Work order: Copy each line of the entries beneath that contains the word "copies".
::: Information supplied :::
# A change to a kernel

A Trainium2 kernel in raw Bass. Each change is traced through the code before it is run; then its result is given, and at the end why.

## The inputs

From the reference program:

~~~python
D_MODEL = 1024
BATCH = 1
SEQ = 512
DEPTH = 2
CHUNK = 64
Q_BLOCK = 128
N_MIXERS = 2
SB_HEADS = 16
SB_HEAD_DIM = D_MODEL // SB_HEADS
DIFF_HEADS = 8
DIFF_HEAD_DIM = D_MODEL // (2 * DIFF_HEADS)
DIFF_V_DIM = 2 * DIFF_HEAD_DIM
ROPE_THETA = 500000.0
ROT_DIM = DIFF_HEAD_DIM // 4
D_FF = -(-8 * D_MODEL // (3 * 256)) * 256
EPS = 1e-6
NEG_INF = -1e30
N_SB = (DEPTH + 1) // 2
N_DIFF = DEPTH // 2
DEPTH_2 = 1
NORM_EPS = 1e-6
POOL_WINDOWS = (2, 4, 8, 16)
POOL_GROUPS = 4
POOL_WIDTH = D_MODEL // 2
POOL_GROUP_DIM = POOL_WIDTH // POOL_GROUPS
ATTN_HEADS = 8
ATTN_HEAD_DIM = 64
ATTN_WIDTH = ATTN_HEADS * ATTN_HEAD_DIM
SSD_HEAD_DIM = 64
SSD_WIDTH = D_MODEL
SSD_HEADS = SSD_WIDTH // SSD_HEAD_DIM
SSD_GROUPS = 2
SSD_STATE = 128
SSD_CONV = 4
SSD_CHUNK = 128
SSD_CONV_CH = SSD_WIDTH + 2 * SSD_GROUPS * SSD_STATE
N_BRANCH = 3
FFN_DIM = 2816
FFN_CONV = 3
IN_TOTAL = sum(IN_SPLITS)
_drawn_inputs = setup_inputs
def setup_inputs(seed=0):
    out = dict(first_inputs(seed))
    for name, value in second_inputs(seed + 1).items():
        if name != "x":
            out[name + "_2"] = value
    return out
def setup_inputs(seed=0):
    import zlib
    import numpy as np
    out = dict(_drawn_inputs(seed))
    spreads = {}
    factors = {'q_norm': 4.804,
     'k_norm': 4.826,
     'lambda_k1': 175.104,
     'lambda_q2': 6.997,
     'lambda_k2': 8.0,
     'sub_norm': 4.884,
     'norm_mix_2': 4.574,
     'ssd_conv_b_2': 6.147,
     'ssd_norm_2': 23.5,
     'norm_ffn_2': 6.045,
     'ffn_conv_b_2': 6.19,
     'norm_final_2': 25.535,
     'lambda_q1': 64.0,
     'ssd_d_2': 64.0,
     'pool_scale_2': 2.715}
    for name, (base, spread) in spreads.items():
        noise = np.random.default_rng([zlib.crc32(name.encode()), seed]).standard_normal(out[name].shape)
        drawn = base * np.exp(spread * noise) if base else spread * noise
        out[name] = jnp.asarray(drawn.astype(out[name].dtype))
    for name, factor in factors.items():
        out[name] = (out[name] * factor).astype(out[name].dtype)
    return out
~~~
:::
::: Information supplied :::
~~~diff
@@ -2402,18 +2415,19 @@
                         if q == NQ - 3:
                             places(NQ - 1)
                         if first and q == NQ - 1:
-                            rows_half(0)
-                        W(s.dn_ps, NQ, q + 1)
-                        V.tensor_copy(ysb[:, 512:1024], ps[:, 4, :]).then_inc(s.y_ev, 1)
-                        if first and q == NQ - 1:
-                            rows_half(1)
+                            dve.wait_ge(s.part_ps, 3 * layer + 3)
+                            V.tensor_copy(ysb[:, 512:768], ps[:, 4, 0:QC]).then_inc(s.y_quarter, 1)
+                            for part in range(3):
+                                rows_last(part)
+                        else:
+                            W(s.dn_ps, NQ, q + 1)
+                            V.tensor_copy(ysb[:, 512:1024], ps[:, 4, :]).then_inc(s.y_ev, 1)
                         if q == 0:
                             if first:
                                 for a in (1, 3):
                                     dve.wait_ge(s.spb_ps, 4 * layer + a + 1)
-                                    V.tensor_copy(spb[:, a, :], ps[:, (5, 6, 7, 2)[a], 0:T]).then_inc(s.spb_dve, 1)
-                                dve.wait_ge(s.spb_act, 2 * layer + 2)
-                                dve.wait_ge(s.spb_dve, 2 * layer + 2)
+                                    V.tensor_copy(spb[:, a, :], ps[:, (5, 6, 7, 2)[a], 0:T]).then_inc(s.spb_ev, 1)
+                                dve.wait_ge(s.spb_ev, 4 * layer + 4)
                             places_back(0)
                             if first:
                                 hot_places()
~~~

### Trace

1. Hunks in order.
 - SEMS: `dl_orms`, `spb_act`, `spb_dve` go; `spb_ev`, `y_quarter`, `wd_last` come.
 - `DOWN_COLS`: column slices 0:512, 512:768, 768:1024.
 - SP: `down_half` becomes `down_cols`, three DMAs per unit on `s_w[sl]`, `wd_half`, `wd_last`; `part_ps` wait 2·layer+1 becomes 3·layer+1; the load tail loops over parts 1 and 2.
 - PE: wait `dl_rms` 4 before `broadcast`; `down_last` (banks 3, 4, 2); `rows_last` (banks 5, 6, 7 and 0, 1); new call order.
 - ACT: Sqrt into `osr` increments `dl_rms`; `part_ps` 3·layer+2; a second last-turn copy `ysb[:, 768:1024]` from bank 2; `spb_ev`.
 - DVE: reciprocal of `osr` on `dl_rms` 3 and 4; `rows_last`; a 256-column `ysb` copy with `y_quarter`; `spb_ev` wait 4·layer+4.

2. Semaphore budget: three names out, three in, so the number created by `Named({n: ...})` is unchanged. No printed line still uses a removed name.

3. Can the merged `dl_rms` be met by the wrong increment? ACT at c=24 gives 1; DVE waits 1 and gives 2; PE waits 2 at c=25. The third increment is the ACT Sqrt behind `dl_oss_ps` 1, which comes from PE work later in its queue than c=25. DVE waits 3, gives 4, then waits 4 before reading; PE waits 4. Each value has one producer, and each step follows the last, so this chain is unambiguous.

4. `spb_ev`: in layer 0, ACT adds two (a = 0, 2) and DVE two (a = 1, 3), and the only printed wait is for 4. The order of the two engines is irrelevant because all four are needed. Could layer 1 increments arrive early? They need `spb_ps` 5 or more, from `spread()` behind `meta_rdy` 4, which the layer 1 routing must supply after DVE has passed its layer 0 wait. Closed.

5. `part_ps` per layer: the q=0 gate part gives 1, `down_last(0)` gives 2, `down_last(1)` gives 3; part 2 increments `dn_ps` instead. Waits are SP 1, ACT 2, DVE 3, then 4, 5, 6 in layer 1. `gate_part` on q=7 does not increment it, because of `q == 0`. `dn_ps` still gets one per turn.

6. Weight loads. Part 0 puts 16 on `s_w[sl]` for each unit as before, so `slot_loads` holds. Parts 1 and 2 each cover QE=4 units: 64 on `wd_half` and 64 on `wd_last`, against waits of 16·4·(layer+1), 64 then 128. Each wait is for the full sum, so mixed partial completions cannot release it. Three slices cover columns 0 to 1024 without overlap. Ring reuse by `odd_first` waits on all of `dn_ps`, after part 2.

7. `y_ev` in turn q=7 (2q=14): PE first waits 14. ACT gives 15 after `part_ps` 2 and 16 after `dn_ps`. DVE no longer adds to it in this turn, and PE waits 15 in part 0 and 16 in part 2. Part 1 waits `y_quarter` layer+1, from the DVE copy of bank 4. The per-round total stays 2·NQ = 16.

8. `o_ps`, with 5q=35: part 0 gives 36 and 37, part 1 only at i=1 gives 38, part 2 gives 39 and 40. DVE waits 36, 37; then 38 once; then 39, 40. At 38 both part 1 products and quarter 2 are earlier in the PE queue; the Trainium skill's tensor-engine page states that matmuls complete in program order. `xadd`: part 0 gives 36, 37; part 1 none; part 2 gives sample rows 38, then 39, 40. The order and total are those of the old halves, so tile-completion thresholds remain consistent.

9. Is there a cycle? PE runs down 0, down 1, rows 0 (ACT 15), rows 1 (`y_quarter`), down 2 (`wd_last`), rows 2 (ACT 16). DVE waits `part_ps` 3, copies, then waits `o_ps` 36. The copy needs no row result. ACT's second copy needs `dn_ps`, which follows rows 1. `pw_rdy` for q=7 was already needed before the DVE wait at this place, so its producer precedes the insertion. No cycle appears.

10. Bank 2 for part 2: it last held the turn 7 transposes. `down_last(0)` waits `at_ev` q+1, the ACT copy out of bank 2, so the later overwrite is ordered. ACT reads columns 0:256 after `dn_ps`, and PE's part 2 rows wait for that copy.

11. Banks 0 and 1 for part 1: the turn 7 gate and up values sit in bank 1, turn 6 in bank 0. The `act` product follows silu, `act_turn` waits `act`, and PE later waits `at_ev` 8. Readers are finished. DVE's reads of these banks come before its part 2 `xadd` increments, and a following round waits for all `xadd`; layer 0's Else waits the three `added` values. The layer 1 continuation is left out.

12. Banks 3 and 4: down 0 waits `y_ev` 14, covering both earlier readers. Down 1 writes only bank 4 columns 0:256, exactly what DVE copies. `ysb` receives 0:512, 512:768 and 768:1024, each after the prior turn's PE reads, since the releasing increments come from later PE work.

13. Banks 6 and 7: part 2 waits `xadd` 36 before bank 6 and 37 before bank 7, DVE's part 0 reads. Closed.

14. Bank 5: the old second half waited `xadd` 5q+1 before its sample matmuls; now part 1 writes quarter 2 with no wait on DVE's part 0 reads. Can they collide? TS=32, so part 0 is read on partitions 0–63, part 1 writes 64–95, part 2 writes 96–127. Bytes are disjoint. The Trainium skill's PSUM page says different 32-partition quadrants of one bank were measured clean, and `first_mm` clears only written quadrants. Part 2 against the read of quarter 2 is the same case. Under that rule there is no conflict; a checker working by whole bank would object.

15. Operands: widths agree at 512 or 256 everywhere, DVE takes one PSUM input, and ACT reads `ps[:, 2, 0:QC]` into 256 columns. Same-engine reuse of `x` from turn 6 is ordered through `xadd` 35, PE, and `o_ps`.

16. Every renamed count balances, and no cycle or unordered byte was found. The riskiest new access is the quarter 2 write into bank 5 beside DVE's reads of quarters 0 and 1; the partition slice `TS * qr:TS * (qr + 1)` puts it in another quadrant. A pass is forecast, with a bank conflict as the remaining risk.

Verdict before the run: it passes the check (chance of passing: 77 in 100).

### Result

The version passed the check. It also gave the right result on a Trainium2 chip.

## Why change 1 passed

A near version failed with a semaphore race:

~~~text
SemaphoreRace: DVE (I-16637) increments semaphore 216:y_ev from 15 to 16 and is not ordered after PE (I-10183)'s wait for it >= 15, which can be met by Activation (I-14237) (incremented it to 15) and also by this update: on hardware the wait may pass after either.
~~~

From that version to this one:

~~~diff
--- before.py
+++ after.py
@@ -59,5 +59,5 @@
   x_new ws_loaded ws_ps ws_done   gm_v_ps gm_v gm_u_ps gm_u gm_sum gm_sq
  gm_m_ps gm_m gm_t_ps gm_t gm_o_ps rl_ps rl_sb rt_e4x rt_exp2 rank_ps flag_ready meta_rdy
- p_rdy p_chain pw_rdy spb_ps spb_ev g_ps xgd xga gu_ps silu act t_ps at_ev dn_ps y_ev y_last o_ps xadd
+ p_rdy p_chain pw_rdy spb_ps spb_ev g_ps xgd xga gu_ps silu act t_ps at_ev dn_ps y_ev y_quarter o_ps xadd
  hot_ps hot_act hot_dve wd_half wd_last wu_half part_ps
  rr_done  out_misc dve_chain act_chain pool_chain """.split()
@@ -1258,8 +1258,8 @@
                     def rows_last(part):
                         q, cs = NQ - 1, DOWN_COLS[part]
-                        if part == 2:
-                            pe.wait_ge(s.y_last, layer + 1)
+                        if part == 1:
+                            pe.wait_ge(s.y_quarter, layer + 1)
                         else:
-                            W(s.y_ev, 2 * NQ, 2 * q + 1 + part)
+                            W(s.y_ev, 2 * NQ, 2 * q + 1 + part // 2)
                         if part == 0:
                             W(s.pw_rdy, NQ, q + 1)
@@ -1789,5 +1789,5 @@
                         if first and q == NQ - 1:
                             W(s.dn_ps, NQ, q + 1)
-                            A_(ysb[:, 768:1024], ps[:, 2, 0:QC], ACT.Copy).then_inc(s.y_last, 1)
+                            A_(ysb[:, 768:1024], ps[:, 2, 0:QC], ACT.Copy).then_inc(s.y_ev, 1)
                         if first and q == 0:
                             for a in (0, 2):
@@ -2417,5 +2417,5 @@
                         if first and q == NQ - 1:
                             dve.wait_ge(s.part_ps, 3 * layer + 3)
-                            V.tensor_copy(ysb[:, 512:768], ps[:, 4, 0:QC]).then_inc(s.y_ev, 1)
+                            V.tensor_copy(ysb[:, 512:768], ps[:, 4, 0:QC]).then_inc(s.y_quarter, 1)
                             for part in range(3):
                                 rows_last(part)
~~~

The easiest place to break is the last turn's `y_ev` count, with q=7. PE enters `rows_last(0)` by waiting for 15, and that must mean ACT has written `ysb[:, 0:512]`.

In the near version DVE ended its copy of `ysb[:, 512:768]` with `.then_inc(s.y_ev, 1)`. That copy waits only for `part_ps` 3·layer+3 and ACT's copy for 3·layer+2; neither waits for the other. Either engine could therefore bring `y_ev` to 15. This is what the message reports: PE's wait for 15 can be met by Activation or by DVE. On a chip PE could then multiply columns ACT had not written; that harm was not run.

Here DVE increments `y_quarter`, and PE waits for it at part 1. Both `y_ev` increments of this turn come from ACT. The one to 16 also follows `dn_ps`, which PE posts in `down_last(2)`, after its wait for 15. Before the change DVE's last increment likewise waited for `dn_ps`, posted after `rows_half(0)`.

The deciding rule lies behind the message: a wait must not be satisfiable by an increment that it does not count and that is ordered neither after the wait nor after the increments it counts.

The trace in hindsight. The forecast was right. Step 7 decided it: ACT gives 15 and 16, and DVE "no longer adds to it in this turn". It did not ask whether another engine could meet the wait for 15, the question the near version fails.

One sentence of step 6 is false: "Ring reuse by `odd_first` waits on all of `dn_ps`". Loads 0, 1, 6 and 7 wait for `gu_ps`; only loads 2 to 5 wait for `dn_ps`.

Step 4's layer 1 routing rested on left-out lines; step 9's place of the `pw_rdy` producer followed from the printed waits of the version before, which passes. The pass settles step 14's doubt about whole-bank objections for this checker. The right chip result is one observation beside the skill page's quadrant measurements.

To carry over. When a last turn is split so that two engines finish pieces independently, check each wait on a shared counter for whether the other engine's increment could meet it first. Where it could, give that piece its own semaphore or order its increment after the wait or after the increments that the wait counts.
:::
The answer:
9. Is there a cycle? PE runs down 0, down 1, rows 0 (ACT 15), rows 1 (`y_quarter`), down 2 (`wd_last`), rows 2 (ACT 16). DVE waits `part_ps` 3, copies, then waits `o_ps` 36. The copy needs no row result. ACT's second copy needs `dn_ps`, which follows rows 1. `pw_rdy` for q=7 was already needed before the DVE wait at this place, so its producer precedes the insertion. No cycle appears.
12. Banks 3 and 4: down 0 waits `y_ev` 14, covering both earlier readers. Down 1 writes only bank 4 columns 0:256, exactly what DVE copies. `ysb` receives 0:512, 512:768 and 768:1024, each after the prior turn's PE reads, since the releasing increments come from later PE work.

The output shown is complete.